* [EXERCISE REQUIREMENTS]
Scan the data below for the string "counts". Show every line where it turns up.

[Records contained in a dataset]
=== Section Start ===

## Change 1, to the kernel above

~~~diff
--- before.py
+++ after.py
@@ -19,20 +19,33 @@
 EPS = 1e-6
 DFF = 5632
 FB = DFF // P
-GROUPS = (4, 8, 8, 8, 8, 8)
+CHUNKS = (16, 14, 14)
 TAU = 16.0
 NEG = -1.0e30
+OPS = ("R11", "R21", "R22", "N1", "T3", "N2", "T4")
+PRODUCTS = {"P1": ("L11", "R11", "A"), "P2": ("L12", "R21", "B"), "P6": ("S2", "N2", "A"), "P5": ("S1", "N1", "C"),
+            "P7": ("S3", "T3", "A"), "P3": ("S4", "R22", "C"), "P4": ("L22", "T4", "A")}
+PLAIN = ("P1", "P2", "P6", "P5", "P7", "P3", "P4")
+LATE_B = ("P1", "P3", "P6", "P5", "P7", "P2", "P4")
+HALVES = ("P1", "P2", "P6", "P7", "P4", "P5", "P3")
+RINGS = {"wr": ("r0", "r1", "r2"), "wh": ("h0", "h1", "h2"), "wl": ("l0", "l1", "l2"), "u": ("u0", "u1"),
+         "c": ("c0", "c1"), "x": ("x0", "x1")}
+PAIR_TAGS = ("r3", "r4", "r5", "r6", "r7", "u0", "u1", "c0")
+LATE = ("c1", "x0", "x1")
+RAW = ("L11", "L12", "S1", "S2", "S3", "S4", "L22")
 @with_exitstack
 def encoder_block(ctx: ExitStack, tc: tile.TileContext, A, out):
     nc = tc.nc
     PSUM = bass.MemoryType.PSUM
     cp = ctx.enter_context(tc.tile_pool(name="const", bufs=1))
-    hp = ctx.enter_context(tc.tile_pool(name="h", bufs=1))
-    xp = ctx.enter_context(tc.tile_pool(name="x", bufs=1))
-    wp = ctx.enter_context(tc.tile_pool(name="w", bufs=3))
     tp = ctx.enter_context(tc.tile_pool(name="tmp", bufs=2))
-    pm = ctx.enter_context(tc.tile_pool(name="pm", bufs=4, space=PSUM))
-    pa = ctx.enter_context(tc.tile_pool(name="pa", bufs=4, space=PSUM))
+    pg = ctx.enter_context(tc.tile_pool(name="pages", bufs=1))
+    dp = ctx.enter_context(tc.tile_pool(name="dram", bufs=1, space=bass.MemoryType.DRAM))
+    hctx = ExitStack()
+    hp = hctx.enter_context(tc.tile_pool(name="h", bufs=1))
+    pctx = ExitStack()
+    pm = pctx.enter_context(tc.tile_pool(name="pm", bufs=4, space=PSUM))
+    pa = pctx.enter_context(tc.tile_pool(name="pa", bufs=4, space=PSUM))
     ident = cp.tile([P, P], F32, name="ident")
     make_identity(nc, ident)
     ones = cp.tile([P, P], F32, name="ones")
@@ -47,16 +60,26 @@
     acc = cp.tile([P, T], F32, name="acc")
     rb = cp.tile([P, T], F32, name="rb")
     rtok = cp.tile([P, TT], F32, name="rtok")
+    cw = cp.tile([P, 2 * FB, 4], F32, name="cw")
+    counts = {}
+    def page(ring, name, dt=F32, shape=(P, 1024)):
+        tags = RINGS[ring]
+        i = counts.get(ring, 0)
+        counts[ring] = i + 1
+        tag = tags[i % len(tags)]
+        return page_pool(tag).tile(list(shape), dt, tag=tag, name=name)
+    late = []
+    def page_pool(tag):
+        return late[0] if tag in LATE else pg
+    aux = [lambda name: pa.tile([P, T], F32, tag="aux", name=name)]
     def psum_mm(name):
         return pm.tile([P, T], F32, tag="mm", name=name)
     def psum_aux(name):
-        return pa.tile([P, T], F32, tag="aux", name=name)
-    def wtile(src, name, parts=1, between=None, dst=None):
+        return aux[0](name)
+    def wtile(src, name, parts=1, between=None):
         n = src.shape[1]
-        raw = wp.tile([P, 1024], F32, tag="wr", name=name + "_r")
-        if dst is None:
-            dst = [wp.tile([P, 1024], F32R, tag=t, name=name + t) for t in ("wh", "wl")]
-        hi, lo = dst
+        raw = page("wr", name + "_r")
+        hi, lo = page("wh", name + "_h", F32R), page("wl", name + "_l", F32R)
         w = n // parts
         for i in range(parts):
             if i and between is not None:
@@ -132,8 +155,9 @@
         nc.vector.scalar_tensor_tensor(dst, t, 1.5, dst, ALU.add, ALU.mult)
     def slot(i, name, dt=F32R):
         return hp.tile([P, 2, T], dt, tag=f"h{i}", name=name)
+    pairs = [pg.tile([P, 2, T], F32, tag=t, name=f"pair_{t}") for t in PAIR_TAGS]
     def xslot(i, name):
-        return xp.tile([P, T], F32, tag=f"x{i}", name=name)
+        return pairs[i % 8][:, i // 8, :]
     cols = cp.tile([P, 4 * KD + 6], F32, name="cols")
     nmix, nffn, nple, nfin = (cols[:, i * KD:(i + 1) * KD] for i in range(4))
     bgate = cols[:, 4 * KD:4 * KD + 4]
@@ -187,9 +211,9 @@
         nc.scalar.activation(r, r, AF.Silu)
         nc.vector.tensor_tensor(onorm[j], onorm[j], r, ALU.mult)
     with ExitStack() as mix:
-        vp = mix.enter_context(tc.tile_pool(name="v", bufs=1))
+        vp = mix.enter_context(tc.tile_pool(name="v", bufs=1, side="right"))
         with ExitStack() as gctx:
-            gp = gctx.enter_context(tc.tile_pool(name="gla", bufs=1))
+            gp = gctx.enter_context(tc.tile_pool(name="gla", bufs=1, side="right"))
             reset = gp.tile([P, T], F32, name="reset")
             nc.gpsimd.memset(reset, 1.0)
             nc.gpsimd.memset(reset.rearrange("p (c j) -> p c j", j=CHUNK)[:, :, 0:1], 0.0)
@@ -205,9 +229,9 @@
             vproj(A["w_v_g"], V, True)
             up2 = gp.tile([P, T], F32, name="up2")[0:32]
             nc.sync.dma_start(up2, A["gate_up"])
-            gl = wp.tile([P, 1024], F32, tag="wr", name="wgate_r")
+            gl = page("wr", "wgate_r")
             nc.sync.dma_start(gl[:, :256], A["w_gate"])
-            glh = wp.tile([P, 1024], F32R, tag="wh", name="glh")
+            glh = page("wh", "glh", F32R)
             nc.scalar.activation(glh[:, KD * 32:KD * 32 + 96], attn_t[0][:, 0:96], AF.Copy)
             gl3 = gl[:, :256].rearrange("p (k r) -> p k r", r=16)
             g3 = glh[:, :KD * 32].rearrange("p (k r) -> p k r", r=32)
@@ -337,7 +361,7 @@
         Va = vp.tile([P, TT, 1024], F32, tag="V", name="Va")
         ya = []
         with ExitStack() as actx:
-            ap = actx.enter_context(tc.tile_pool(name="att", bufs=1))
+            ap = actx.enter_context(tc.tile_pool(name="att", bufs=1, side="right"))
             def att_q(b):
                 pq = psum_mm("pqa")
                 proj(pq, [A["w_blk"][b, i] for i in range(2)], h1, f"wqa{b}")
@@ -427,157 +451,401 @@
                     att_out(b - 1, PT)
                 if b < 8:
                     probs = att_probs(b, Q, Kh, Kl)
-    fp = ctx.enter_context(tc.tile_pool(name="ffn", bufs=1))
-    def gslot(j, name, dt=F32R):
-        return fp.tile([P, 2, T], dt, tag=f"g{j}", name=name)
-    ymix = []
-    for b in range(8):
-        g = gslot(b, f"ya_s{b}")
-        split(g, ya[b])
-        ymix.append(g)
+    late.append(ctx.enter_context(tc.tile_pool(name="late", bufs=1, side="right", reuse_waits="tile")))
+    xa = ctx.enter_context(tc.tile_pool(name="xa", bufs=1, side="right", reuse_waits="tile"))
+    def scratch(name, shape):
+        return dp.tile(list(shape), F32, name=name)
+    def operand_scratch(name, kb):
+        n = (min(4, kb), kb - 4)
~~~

=== Section End ===

* [TASK ANSWER]
+    counts = {}
+        i = counts.get(ring, 0)
+        counts[ring] = i + 1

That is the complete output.